Extracted records:
□ □ □ □
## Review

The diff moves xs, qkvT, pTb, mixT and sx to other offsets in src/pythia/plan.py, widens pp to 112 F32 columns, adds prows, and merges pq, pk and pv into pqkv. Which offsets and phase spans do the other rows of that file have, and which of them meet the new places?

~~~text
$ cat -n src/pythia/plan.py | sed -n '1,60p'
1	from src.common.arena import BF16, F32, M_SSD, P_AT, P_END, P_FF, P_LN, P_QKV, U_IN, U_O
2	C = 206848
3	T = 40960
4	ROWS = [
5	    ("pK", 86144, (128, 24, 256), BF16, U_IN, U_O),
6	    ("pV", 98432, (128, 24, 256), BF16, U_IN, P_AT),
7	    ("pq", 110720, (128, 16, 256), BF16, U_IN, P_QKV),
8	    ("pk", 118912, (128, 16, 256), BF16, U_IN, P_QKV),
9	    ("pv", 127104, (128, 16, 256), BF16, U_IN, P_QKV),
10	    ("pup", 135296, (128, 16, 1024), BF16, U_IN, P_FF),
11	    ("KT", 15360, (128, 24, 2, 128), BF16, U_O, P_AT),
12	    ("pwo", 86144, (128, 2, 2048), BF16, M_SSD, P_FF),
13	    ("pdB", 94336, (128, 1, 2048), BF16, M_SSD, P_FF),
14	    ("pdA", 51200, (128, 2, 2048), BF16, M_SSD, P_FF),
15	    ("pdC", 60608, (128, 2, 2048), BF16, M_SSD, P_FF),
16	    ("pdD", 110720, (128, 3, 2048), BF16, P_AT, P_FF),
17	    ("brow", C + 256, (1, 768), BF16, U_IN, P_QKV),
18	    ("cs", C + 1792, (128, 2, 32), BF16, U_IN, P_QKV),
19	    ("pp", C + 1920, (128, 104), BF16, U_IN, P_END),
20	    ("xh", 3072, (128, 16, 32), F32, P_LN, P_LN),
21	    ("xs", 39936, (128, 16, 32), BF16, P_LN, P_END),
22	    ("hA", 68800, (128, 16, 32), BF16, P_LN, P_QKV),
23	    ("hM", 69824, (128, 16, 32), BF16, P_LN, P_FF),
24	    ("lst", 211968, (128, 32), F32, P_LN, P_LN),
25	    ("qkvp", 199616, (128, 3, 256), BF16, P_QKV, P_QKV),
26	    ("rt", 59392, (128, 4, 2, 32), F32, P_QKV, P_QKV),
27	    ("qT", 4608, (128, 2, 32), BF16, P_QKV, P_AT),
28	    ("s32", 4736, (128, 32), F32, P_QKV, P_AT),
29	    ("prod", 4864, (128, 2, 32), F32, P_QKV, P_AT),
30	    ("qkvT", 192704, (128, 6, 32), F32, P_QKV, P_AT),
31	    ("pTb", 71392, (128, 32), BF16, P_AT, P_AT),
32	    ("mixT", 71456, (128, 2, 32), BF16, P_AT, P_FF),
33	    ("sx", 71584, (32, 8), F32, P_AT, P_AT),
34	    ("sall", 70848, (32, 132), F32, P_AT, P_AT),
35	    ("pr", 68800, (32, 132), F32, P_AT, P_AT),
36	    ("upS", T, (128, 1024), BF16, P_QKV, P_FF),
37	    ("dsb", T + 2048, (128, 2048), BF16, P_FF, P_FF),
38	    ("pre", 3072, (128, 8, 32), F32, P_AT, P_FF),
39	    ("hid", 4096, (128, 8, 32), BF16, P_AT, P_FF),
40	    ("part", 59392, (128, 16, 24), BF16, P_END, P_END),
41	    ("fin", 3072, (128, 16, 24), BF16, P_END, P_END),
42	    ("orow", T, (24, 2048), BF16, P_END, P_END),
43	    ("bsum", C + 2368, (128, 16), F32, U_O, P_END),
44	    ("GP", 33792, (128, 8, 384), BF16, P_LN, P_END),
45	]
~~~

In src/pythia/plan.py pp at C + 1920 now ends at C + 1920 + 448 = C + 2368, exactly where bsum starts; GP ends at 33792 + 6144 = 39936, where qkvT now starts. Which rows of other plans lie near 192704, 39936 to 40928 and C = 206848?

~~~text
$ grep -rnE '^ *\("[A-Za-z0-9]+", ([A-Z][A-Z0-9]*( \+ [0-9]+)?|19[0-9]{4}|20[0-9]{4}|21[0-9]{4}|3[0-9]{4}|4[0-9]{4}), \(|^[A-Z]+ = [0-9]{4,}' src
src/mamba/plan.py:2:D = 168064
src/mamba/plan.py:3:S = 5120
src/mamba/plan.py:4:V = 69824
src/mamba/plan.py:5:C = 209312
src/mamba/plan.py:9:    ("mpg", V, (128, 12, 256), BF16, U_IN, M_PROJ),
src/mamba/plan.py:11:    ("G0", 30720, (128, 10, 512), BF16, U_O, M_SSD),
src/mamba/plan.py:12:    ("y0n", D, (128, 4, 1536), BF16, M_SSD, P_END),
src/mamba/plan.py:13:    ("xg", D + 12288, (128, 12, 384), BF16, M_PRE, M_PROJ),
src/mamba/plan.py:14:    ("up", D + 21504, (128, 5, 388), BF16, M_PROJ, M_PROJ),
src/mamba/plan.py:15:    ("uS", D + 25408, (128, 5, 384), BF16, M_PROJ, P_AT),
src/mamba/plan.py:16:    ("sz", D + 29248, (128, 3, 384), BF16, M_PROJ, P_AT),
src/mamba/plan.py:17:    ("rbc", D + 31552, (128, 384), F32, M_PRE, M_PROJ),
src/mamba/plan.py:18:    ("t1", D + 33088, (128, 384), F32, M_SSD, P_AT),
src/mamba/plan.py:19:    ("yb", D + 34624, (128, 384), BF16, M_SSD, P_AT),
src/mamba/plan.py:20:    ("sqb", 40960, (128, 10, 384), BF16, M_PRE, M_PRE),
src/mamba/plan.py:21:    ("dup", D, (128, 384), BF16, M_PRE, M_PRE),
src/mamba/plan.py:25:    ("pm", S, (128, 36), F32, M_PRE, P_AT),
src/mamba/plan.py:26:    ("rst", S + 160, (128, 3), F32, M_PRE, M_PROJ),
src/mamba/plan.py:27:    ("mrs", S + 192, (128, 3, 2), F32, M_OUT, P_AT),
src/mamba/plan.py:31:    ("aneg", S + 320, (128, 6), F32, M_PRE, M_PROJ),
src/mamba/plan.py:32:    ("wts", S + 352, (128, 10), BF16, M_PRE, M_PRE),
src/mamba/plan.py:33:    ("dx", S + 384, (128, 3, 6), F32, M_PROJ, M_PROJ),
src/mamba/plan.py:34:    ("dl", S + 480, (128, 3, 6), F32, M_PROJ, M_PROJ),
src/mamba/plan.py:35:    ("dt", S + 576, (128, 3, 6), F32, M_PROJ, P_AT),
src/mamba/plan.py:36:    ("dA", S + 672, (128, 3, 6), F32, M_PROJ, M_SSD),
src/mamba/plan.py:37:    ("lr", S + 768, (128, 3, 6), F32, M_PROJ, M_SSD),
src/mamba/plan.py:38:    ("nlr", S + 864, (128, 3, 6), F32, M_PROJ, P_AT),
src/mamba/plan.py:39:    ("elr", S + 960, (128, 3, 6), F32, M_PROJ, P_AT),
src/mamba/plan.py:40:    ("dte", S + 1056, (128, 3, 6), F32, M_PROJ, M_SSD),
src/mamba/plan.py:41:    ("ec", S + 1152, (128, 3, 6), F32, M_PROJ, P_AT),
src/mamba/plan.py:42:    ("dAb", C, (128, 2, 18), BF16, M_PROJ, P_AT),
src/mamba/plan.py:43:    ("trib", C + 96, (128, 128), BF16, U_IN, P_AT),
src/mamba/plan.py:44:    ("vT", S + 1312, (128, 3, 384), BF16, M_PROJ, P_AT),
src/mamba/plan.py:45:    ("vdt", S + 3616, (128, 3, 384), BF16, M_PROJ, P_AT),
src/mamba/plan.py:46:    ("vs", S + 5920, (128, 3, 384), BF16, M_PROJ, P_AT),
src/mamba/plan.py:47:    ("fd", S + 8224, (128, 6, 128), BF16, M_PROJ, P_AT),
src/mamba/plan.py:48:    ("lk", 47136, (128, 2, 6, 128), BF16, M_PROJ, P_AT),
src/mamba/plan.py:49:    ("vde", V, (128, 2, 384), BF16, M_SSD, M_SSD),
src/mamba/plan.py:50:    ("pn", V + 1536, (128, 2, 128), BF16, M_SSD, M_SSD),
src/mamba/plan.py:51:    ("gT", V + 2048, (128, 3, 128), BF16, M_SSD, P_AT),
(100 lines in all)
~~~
□ □ □ □
* **EXERCISE AIM**:
Search the entries for the word "pythia", then list each line that holds it.

* **COMPLETED TASK**:
The diff moves xs, qkvT, pTb, mixT and sx to other offsets in src/pythia/plan.py, widens pp to 112 F32 columns, adds prows, and merges pq, pk and pv into pqkv. Which offsets and phase spans do the other rows of that file have, and which of them meet the new places?
$ cat -n src/pythia/plan.py | sed -n '1,60p'
In src/pythia/plan.py pp at C + 1920 now ends at C + 1920 + 448 = C + 2368, exactly where bsum starts; GP ends at 33792 + 6144 = 39936, where qkvT now starts. Which rows of other plans lie near 192704, 39936 to 40928 and C = 206848?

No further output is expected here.